Beginning with the first line of the data below, reproduce every line unchanged, ending with the line that holds "- H3 and H7".

═════ EXTRACTED ENTRIES

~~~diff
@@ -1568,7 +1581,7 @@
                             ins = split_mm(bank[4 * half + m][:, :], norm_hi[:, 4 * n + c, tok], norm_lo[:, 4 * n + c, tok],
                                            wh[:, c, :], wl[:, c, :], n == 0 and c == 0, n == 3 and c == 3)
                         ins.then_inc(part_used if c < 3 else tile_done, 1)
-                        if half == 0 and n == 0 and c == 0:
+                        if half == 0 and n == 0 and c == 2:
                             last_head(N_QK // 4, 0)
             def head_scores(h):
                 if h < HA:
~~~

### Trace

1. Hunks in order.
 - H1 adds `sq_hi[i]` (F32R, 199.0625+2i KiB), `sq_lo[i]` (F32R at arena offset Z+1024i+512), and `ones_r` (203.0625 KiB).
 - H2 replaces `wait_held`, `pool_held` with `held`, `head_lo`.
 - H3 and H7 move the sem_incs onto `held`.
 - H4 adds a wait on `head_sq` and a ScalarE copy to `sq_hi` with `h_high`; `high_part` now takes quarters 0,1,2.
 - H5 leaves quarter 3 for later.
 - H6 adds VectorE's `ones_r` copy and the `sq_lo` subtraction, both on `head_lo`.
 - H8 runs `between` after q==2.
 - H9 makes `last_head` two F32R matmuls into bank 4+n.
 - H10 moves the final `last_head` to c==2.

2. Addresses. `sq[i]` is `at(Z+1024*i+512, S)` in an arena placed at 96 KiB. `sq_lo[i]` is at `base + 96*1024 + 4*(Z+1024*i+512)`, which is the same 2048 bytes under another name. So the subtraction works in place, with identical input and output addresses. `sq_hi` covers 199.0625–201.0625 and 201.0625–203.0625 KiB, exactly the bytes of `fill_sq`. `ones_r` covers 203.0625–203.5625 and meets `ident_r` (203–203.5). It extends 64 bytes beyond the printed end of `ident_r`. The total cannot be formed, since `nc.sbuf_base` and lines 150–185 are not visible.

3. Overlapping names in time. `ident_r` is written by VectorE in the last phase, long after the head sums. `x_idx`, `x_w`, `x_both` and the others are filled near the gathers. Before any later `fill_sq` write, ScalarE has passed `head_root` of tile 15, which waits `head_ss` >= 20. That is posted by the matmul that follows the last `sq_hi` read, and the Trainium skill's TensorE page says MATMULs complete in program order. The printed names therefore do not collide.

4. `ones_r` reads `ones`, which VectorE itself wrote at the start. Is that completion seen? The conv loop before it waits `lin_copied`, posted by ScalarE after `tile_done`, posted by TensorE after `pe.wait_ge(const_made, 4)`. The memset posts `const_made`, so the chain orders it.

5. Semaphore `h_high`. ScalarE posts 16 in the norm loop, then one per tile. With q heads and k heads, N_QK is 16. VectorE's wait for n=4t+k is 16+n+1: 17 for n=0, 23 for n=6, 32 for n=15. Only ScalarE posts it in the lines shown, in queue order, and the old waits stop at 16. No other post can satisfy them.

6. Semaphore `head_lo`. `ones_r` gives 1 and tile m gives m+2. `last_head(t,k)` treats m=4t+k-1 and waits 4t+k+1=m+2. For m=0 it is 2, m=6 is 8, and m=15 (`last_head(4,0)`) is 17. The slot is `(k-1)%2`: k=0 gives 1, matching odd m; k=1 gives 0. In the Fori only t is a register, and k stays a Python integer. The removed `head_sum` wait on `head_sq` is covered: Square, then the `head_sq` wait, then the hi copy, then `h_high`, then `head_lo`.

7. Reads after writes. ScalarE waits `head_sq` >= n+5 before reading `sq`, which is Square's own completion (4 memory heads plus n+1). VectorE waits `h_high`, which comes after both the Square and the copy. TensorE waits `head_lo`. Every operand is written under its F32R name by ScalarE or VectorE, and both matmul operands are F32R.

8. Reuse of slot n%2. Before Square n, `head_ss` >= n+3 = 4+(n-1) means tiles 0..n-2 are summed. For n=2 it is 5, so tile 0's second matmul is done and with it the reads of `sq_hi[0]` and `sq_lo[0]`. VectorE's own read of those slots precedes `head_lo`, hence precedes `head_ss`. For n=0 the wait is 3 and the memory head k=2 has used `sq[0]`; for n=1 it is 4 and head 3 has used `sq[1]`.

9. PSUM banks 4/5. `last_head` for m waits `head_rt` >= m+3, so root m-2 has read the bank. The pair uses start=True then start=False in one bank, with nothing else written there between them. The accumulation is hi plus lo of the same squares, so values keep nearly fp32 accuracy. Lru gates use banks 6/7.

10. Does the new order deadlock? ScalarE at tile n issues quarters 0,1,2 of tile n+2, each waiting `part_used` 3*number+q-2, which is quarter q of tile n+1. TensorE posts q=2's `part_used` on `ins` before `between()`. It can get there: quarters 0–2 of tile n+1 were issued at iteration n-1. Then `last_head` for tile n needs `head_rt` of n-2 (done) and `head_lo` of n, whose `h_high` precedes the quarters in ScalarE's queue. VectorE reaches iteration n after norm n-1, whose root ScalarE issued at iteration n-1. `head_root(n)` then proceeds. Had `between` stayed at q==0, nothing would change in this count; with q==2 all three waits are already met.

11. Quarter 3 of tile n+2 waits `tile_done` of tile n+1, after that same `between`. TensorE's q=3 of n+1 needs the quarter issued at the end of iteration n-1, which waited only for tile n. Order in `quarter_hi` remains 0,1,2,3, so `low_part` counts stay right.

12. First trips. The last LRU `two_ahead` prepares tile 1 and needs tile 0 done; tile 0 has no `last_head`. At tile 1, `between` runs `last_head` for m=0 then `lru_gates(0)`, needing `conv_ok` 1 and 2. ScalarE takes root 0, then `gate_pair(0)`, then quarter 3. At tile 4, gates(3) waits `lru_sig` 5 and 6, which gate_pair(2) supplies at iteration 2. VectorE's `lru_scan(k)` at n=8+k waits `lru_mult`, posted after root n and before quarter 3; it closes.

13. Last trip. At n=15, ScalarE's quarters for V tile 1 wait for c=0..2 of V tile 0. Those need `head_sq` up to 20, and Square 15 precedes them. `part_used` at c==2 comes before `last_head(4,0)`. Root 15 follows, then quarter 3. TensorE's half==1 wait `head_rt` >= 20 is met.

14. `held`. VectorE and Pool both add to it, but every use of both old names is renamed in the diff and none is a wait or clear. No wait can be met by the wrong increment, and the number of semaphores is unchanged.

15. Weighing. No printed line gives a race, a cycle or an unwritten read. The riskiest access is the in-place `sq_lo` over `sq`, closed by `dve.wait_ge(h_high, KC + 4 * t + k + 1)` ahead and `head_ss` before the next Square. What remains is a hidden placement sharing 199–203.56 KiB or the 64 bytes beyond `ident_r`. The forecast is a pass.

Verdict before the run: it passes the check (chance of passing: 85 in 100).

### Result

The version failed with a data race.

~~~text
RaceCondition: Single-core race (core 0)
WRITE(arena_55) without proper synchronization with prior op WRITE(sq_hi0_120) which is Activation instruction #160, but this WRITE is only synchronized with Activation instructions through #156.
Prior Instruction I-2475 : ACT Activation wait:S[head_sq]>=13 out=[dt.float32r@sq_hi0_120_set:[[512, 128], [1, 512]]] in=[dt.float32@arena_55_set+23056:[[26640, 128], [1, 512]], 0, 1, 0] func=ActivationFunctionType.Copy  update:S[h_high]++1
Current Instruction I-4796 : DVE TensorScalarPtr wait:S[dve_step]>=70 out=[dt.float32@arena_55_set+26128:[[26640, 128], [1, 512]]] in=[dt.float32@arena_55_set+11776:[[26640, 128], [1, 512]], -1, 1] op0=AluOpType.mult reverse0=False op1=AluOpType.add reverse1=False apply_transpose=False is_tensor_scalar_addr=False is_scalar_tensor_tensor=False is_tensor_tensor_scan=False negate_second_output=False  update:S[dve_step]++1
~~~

══════════

RESULT OF THE EXERCISE:
~~~diff
@@ -1568,7 +1581,7 @@
                             ins = split_mm(bank[4 * half + m][:, :], norm_hi[:, 4 * n + c, tok], norm_lo[:, 4 * n + c, tok],
                                            wh[:, c, :], wl[:, c, :], n == 0 and c == 0, n == 3 and c == 3)
                         ins.then_inc(part_used if c < 3 else tile_done, 1)
-                        if half == 0 and n == 0 and c == 0:
+                        if half == 0 and n == 0 and c == 2:
                             last_head(N_QK // 4, 0)
             def head_scores(h):
                 if h < HA:
~~~

### Trace

1. Hunks in order.
 - H1 adds `sq_hi[i]` (F32R, 199.0625+2i KiB), `sq_lo[i]` (F32R at arena offset Z+1024i+512), and `ones_r` (203.0625 KiB).
 - H2 replaces `wait_held`, `pool_held` with `held`, `head_lo`.
 - H3 and H7 move the sem_incs onto `held`.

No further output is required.